┌──
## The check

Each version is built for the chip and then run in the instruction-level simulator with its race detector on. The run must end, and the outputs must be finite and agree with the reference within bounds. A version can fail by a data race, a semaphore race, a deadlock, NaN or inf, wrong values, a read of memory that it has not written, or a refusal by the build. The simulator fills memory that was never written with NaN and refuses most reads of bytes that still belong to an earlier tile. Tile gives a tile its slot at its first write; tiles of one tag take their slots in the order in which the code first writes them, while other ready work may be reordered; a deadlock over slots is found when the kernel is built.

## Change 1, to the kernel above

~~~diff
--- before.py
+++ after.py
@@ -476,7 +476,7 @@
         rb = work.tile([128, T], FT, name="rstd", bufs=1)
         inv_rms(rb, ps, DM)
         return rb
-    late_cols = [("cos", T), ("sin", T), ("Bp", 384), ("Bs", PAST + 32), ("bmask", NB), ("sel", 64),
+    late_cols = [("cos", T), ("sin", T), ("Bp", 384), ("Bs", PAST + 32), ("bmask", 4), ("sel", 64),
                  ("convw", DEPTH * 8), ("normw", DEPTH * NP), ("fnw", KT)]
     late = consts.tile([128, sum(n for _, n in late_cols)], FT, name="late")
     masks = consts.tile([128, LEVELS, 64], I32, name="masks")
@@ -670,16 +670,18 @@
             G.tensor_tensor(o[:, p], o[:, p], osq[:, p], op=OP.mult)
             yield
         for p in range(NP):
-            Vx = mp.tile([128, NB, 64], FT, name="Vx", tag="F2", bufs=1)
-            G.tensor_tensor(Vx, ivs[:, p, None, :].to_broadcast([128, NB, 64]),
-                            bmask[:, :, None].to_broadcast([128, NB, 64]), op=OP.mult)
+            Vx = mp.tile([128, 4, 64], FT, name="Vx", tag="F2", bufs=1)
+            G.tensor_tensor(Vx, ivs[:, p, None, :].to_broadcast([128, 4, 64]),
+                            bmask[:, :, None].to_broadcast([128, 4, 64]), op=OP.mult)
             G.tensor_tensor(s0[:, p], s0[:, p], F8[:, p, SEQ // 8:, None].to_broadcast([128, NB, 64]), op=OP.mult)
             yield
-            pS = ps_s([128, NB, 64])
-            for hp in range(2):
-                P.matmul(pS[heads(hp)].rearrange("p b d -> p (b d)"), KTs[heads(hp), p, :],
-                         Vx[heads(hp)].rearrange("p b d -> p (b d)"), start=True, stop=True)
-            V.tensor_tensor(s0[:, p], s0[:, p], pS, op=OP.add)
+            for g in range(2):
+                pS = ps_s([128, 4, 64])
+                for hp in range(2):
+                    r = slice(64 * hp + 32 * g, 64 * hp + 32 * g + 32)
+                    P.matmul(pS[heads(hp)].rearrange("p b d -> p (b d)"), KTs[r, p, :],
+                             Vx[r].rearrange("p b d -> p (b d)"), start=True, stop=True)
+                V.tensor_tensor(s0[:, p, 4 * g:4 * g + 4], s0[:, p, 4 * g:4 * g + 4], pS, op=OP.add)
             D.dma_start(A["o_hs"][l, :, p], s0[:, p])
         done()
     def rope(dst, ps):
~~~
└──
Your instructions: In the entries above, find each line with the word "matmul" and return it.

Written response:
-                P.matmul(pS[heads(hp)].rearrange("p b d -> p (b d)"), KTs[heads(hp), p, :],
+                    P.matmul(pS[heads(hp)].rearrange("p b d -> p (b d)"), KTs[r, p, :],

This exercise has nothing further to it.